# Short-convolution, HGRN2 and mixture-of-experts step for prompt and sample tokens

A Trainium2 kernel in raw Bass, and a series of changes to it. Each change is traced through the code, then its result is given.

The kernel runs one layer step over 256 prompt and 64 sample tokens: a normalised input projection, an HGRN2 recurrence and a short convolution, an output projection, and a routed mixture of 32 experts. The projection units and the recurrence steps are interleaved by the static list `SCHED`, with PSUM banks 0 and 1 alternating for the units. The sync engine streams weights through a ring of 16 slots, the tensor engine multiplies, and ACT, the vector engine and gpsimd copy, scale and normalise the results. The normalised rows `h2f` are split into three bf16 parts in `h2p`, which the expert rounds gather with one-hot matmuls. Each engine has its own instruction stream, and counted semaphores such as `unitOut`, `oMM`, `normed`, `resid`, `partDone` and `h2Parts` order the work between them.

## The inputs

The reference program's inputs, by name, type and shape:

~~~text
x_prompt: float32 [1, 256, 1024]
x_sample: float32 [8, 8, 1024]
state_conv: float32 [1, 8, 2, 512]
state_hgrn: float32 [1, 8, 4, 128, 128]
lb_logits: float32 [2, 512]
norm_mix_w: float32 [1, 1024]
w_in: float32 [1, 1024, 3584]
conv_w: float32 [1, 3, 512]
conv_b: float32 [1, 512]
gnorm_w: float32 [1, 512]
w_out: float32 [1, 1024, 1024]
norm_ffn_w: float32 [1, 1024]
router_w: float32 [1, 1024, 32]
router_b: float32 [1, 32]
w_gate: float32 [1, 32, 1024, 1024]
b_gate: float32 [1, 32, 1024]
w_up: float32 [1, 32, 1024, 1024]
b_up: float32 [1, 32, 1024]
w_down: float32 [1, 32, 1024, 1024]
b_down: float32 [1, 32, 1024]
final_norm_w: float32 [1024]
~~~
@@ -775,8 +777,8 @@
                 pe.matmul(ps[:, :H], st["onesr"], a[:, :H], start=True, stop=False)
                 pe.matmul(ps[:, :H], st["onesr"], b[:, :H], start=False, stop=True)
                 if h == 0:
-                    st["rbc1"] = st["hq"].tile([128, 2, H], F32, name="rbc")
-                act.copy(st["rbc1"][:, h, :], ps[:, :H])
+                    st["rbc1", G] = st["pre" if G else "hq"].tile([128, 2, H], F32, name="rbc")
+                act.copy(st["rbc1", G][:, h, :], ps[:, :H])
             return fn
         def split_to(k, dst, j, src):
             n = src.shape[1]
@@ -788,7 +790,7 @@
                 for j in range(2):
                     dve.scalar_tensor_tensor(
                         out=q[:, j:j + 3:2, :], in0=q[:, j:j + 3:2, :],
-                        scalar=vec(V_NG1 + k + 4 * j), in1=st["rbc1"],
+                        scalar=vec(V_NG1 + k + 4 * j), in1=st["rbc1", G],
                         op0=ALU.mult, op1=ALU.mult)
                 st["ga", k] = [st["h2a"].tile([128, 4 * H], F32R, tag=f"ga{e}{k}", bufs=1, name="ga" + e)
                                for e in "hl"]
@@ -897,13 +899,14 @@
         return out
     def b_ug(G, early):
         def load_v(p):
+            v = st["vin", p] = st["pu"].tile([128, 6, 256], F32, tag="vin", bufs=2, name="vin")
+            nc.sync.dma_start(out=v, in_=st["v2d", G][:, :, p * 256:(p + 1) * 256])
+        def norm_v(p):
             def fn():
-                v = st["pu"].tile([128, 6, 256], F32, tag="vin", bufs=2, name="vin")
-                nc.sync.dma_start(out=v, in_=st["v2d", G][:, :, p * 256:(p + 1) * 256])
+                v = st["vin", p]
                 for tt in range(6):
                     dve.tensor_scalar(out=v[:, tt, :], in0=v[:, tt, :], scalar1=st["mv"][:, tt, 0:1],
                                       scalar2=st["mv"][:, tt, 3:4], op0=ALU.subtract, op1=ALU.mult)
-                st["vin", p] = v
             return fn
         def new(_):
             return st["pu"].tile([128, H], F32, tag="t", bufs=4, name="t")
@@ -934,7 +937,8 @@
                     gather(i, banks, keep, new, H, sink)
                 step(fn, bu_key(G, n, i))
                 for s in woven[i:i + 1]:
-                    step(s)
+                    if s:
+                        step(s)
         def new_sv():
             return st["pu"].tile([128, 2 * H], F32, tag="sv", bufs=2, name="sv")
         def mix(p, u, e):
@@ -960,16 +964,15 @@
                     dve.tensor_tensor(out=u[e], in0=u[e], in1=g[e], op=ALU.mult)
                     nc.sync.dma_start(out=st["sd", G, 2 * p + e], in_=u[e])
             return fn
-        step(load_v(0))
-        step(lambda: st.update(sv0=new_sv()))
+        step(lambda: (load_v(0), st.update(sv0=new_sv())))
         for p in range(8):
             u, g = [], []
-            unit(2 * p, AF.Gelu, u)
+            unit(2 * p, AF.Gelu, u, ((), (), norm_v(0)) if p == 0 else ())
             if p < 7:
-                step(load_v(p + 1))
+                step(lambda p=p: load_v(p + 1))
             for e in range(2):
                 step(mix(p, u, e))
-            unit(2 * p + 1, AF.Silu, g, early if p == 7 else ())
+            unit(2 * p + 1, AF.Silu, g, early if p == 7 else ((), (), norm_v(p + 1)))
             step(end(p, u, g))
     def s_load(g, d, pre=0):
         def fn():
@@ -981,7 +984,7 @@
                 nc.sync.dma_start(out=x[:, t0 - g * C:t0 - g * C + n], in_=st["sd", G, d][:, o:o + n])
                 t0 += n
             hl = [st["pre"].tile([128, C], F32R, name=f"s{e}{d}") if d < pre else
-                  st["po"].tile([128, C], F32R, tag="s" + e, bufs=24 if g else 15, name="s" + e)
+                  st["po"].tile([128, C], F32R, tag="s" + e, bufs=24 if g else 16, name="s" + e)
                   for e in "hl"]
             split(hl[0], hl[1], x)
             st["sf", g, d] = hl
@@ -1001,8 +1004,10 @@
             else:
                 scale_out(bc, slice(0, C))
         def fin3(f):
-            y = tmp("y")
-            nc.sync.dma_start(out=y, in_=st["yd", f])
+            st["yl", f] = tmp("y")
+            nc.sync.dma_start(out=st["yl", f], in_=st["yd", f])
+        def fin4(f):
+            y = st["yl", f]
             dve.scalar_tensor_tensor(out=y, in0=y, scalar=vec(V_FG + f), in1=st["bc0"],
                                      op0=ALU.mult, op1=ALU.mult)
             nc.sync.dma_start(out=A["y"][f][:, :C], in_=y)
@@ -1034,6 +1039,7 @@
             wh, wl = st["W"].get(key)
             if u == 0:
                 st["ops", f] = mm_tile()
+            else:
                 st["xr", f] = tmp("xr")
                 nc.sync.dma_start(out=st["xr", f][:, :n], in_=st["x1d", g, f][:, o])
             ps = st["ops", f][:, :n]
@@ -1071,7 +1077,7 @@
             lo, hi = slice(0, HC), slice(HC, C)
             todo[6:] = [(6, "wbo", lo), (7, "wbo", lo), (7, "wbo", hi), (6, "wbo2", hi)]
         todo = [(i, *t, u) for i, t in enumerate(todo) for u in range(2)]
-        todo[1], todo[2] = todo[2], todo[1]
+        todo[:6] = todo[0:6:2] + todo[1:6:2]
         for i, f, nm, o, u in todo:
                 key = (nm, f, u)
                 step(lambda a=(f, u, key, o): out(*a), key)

++++++++++++++++++++

> _ASSIGNMENT_: If a line in the records above contains "else", copy that line.

> _FINAL ANSWER_:
+                    st["rbc1", G] = st["pre" if G else "hq"].tile([128, 2, H], F32, name="rbc")
+            unit(2 * p, AF.Gelu, u, ((), (), norm_v(0)) if p == 0 else ())
-            unit(2 * p + 1, AF.Silu, g, early if p == 7 else ())
+            unit(2 * p + 1, AF.Silu, g, early if p == 7 else ((), (), norm_v(p + 1)))
             hl = [st["pre"].tile([128, C], F32R, name=f"s{e}{d}") if d < pre else
-                  st["po"].tile([128, C], F32R, tag="s" + e, bufs=24 if g else 15, name="s" + e)
+                  st["po"].tile([128, C], F32R, tag="s" + e, bufs=24 if g else 16, name="s" + e)
             else:
+            else:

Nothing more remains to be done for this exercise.